(Exercise data)

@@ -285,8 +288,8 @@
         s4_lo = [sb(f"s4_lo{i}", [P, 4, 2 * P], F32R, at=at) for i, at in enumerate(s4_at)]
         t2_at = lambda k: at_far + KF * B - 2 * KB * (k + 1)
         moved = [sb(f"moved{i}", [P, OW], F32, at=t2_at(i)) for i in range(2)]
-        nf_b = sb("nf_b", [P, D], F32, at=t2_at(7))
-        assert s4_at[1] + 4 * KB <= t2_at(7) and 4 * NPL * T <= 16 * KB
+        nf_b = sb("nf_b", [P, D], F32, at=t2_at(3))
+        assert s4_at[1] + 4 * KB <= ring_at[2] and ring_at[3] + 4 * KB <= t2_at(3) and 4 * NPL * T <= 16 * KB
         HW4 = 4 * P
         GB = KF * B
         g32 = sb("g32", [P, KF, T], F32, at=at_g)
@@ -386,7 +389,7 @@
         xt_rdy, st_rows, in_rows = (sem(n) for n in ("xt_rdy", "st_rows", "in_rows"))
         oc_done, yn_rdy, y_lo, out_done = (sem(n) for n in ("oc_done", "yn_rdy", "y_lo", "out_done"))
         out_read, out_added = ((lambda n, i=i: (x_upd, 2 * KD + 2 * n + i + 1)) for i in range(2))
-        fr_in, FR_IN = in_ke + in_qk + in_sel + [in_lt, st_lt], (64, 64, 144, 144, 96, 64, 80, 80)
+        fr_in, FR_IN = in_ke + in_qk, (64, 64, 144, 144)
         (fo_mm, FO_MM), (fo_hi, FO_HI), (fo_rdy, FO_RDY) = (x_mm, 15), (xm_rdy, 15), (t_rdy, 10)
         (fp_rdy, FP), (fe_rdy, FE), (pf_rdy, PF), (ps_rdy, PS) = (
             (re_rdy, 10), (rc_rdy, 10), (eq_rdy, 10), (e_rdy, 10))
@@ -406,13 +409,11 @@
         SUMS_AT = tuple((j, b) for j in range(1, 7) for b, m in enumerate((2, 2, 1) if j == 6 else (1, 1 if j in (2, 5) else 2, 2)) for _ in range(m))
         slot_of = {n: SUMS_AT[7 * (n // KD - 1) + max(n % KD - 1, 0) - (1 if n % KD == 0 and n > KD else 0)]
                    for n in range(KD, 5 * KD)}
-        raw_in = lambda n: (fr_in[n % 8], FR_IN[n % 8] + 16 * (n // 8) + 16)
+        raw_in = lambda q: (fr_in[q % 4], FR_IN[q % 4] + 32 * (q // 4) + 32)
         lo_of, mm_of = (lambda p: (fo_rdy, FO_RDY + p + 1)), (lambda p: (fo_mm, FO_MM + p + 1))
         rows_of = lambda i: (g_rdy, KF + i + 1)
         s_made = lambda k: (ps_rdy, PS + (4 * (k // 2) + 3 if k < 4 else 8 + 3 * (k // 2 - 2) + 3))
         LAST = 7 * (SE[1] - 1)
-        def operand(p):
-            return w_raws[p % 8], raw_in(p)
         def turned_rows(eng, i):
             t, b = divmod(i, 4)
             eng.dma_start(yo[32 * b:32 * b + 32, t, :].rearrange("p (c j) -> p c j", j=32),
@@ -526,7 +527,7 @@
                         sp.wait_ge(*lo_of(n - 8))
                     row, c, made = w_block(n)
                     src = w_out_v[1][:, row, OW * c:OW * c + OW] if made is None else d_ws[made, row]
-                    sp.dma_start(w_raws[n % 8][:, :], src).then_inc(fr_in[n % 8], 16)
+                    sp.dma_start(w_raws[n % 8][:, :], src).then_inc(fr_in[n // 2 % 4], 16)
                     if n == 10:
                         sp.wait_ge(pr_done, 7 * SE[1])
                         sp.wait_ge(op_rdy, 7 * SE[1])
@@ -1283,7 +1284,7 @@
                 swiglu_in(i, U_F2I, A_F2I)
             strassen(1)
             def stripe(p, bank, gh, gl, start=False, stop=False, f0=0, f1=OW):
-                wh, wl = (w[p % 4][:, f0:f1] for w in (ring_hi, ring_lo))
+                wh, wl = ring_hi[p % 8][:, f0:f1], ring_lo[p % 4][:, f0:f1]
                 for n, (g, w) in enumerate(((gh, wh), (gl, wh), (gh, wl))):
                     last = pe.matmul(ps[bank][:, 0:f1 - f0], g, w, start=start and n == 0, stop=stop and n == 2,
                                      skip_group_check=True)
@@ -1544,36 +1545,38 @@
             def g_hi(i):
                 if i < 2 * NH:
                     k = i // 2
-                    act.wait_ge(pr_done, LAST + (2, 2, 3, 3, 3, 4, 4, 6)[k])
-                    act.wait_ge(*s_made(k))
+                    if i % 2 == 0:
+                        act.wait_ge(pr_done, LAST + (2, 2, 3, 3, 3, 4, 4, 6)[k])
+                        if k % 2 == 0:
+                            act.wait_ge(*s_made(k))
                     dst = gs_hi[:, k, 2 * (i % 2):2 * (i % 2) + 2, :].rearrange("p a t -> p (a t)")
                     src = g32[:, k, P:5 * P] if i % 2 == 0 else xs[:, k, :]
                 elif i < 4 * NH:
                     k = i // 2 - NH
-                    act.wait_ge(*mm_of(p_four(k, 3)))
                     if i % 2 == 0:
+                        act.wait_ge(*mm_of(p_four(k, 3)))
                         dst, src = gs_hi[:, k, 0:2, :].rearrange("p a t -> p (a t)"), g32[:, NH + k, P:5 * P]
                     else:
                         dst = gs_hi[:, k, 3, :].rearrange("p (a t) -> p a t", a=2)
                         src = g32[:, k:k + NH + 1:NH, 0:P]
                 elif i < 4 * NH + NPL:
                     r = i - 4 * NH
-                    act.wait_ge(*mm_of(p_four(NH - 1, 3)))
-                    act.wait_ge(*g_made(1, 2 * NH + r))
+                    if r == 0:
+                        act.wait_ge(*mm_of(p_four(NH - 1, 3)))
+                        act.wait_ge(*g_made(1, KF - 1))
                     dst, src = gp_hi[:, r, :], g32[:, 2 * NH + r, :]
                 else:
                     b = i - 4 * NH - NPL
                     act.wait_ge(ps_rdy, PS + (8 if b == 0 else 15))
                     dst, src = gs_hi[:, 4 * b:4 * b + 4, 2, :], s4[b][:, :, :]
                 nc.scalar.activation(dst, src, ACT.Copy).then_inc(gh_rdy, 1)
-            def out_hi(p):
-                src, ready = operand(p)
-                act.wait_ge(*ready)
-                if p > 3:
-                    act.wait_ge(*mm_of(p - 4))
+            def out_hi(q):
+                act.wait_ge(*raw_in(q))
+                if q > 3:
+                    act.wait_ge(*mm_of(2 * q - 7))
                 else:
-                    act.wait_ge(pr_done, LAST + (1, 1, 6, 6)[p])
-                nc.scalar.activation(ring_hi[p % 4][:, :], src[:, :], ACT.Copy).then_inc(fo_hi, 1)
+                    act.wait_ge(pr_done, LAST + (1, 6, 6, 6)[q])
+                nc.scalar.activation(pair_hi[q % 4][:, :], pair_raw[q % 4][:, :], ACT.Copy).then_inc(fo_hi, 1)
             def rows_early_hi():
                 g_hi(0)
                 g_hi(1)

(End Exercise data)

- Your goal -
All that is wanted is a faithful reproduction of the line above with "src = g32[:, k:k", the line with "src[:, :], ACT.Copy).then_inc(fo_hi, 1)", and every line in between.

- Answer below -
                         src = g32[:, k:k + NH + 1:NH, 0:P]
                 elif i < 4 * NH + NPL:
                     r = i - 4 * NH
-                    act.wait_ge(*mm_of(p_four(NH - 1, 3)))
-                    act.wait_ge(*g_made(1, 2 * NH + r))
+                    if r == 0:
+                        act.wait_ge(*mm_of(p_four(NH - 1, 3)))
+                        act.wait_ge(*g_made(1, KF - 1))
                     dst, src = gp_hi[:, r, :], g32[:, 2 * NH + r, :]
                 else:
                     b = i - 4 * NH - NPL
                     act.wait_ge(ps_rdy, PS + (8 if b == 0 else 15))
                     dst, src = gs_hi[:, 4 * b:4 * b + 4, 2, :], s4[b][:, :, :]
                 nc.scalar.activation(dst, src, ACT.Copy).then_inc(gh_rdy, 1)
-            def out_hi(p):
-                src, ready = operand(p)
-                act.wait_ge(*ready)
-                if p > 3:
-                    act.wait_ge(*mm_of(p - 4))
+            def out_hi(q):
+                act.wait_ge(*raw_in(q))
+                if q > 3:
+                    act.wait_ge(*mm_of(2 * q - 7))
                 else:
-                    act.wait_ge(pr_done, LAST + (1, 1, 6, 6)[p])
-                nc.scalar.activation(ring_hi[p % 4][:, :], src[:, :], ACT.Copy).then_inc(fo_hi, 1)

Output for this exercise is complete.